> WHAT IS BEING ASKED
Every record must be repeated exactly, with no omission.

Data excerpts
***

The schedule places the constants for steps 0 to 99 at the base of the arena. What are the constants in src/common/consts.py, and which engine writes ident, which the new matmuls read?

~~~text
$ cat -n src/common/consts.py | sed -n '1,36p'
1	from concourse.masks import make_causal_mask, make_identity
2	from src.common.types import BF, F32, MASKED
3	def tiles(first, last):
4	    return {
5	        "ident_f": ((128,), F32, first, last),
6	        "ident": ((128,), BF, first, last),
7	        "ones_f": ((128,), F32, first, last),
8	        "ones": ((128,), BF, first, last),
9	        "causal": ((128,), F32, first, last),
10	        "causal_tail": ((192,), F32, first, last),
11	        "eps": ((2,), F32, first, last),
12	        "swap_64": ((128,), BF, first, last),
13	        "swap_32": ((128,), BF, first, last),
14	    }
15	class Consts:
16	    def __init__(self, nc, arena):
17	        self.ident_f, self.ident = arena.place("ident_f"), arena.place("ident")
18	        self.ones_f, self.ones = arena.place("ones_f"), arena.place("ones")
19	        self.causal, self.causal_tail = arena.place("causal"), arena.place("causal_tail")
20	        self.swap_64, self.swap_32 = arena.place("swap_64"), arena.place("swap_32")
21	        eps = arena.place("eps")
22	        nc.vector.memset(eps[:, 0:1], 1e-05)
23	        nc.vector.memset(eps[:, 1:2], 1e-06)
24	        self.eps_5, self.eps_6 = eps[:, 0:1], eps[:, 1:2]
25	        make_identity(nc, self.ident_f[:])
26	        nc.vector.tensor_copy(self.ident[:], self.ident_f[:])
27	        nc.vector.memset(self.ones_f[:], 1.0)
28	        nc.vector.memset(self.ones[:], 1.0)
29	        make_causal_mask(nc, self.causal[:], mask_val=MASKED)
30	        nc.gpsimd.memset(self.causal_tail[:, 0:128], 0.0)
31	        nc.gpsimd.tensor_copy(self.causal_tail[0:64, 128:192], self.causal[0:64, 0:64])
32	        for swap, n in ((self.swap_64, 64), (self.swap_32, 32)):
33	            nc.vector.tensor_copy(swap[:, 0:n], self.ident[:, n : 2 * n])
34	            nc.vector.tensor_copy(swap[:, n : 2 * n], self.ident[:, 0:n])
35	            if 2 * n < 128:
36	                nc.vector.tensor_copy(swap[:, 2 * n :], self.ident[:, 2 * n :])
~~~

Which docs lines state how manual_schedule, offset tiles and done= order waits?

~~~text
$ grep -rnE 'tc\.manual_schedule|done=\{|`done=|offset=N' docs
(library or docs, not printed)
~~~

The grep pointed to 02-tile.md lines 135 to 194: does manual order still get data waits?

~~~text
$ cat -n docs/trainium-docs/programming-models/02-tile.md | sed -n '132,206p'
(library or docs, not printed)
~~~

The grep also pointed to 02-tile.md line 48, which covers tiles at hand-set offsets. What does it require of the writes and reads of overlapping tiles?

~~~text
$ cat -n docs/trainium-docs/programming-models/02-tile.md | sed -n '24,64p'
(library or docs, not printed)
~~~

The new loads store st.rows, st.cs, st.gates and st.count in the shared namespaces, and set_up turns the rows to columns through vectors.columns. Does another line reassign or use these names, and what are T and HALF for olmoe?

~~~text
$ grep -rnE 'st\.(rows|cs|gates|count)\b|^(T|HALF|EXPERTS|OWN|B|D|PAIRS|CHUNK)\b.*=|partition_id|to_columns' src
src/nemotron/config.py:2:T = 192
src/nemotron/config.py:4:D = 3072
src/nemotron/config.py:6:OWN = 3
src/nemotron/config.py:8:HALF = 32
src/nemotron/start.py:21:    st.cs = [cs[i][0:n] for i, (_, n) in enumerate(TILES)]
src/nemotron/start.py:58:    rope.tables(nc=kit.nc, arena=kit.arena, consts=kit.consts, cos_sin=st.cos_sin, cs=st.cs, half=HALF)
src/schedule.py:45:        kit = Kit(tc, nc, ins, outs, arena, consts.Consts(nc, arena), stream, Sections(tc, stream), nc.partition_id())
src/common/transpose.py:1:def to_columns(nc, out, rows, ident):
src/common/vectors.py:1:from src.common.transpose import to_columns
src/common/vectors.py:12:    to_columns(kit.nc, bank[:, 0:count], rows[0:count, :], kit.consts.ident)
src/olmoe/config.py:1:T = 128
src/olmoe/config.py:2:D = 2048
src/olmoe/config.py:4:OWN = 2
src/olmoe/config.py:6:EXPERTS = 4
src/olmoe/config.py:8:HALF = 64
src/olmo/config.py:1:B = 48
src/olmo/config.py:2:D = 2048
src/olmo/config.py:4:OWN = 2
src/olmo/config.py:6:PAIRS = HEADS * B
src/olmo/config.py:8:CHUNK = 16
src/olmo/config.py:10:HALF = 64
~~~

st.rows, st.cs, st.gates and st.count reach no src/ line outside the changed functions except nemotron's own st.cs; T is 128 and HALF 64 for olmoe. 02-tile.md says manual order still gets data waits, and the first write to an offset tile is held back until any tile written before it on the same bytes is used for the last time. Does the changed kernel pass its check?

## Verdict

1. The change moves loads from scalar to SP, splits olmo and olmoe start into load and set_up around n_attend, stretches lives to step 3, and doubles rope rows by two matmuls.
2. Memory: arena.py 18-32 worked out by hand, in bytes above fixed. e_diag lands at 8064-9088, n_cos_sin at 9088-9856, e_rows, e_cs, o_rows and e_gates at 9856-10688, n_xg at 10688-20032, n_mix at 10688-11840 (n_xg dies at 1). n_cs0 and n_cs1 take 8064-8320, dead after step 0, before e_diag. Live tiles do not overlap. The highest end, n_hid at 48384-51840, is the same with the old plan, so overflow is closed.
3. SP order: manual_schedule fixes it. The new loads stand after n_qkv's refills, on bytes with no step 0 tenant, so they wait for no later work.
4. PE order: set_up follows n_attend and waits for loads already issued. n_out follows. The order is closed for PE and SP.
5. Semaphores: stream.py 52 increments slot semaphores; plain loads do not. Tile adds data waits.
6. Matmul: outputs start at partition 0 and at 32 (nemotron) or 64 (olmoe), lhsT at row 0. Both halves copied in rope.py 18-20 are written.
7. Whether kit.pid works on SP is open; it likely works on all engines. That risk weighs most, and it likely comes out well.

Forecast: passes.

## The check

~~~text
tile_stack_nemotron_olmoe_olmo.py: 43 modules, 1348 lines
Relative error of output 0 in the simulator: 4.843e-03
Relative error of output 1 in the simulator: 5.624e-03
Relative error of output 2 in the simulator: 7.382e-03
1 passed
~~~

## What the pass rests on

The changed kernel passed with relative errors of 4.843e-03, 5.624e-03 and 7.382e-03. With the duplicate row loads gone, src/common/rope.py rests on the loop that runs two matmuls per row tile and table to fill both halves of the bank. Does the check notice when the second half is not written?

***

> SOLUTION BELOW
The schedule places the constants for steps 0 to 99 at the base of the arena. What are the constants in src/common/consts.py, and which engine writes ident, which the new matmuls read?

~~~text
$ cat -n src/common/consts.py | sed -n '1,36p'
1	from concourse.masks import make_causal_mask, make_identity
2	from src.common.types import BF, F32, MASKED
3	def tiles(first, last):
4	    return {
5	        "ident_f": ((128,), F32, first, last),
6	        "ident": ((128,), BF, first, last),
7	        "ones_f": ((128,), F32, first, last),
8	        "ones": ((128,), BF, first, last),
9	        "causal": ((128,), F32, first, last),
10	        "causal_tail": ((192,), F32, first, last),
11	        "eps": ((2,), F32, first, last),
12	        "swap_64": ((128,), BF, first, last),
13	        "swap_32": ((128,), BF, first, last),
14	    }
15	class Consts:
16	    def __init__(self, nc, arena):
17	        self.ident_f, self.ident = arena.place("ident_f"), arena.place("ident")
18	        self.ones_f, self.ones = arena.place("ones_f"), arena.place("ones")
19	        self.causal, self.causal_tail = arena.place("causal"), arena.place("causal_tail")
20	        self.swap_64, self.swap_32 = arena.place("swap_64"), arena.place("swap_32")
21	        eps = arena.place("eps")
22	        nc.vector.memset(eps[:, 0:1], 1e-05)
23	        nc.vector.memset(eps[:, 1:2], 1e-06)
24	        self.eps_5, self.eps_6 = eps[:, 0:1], eps[:, 1:2]
25	        make_identity(nc, self.ident_f[:])
26	        nc.vector.tensor_copy(self.ident[:], self.ident_f[:])
27	        nc.vector.memset(self.ones_f[:], 1.0)
28	        nc.vector.memset(self.ones[:], 1.0)
29	        make_causal_mask(nc, self.causal[:], mask_val=MASKED)
30	        nc.gpsimd.memset(self.causal_tail[:, 0:128], 0.0)
31	        nc.gpsimd.tensor_copy(self.causal_tail[0:64, 128:192], self.causal[0:64, 0:64])
32	        for swap, n in ((self.swap_64, 64), (self.swap_32, 32)):
33	            nc.vector.tensor_copy(swap[:, 0:n], self.ident[:, n : 2 * n])
34	            nc.vector.tensor_copy(swap[:, n : 2 * n], self.ident[:, 0:n])
35	            if 2 * n < 128:
36	                nc.vector.tensor_copy(swap[:, 2 * n :], self.ident[:, 2 * n :])
~~~

Which docs lines state how manual_schedule, offset tiles and done= order waits?

~~~text
$ grep -rnE 'tc\.manual_schedule|done=\{|`done=|offset=N' docs
(library or docs, not printed)
~~~

The grep pointed to 02-tile.md lines 135 to 194: does manual order still get data waits?

~~~text
$ cat -n docs/trainium-docs/programming-models/02-tile.md | sed -n '132,206p'
(library or docs, not printed)
~~~

The grep also pointed to 02-tile.md line 48, which covers tiles at hand-set offsets. What does it require of the writes and reads of overlapping tiles?

~~~text
$ cat -n docs/trainium-docs/programming-models/02-tile.md | sed -n '24,64p'
(library or docs, not printed)
~~~

The new loads store st.rows, st.cs, st.gates and st.count in the shared namespaces, and set_up turns the rows to columns through vectors.columns. Does another line reassign or use these names, and what are T and HALF for olmoe?

~~~text
$ grep -rnE 'st\.(rows|cs|gates|count)\b|^(T|HALF|EXPERTS|OWN|B|D|PAIRS|CHUNK)\b.*=|partition_id|to_columns' src
src/nemotron/config.py:2:T = 192
src/nemotron/config.py:4:D = 3072
src/nemotron/config.py:6:OWN = 3
src/nemotron/config.py:8:HALF = 32
src/nemotron/start.py:21:    st.cs = [cs[i][0:n] for i, (_, n) in enumerate(TILES)]
src/nemotron/start.py:58:    rope.tables(nc=kit.nc, arena=kit.arena, consts=kit.consts, cos_sin=st.cos_sin, cs=st.cs, half=HALF)
src/schedule.py:45:        kit = Kit(tc, nc, ins, outs, arena, consts.Consts(nc, arena), stream, Sections(tc, stream), nc.partition_id())
src/common/transpose.py:1:def to_columns(nc, out, rows, ident):
src/common/vectors.py:1:from src.common.transpose import to_columns
src/common/vectors.py:12:    to_columns(kit.nc, bank[:, 0:count], rows[0:count, :], kit.consts.ident)
src/olmoe/config.py:1:T = 128
src/olmoe/config.py:2:D = 2048
src/olmoe/config.py:4:OWN = 2
src/olmoe/config.py:6:EXPERTS = 4
src/olmoe/config.py:8:HALF = 64
src/olmo/config.py:1:B = 48
src/olmo/config.py:2:D = 2048
src/olmo/config.py:4:OWN = 2
src/olmo/config.py:6:PAIRS = HEADS * B
src/olmo/config.py:8:CHUNK = 16
src/olmo/config.py:10:HALF = 64
~~~

st.rows, st.cs, st.gates and st.count reach no src/ line outside the changed functions except nemotron's own st.cs; T is 128 and HALF 64 for olmoe. 02-tile.md says manual order still gets data waits, and the first write to an offset tile is held back until any tile written before it on the same bytes is used for the last time. Does the changed kernel pass its check?

## Verdict

1. The change moves loads from scalar to SP, splits olmo and olmoe start into load and set_up around n_attend, stretches lives to step 3, and doubles rope rows by two matmuls.
2. Memory: arena.py 18-32 worked out by hand, in bytes above fixed. e_diag lands at 8064-9088, n_cos_sin at 9088-9856, e_rows, e_cs, o_rows and e_gates at 9856-10688, n_xg at 10688-20032, n_mix at 10688-11840 (n_xg dies at 1). n_cs0 and n_cs1 take 8064-8320, dead after step 0, before e_diag. Live tiles do not overlap. The highest end, n_hid at 48384-51840, is the same with the old plan, so overflow is closed.
3. SP order: manual_schedule fixes it. The new loads stand after n_qkv's refills, on bytes with no step 0 tenant, so they wait for no later work.
4. PE order: set_up follows n_attend and waits for loads already issued. n_out follows. The order is closed for PE and SP.
5. Semaphores: stream.py 52 increments slot semaphores; plain loads do not. Tile adds data waits.
6. Matmul: outputs start at partition 0 and at 32 (nemotron) or 64 (olmoe), lhsT at row 0. Both halves copied in rope.py 18-20 are written.
7. Whether kit.pid works on SP is open; it likely works on all engines. That risk weighs most, and it likely comes out well.

Forecast: passes.

## The check

~~~text
tile_stack_nemotron_olmoe_olmo.py: 43 modules, 1348 lines
Relative error of output 0 in the simulator: 4.843e-03
Relative error of output 1 in the simulator: 5.624e-03
Relative error of output 2 in the simulator: 7.382e-03
1 passed
~~~

## What the pass rests on

The changed kernel passed with relative errors of 4.843e-03, 5.624e-03 and 7.382e-03. With the duplicate row loads gone, src/common/rope.py rests on the loop that runs two matmuls per row tile and table to fill both halves of the bank. Does the check notice when the second half is not written?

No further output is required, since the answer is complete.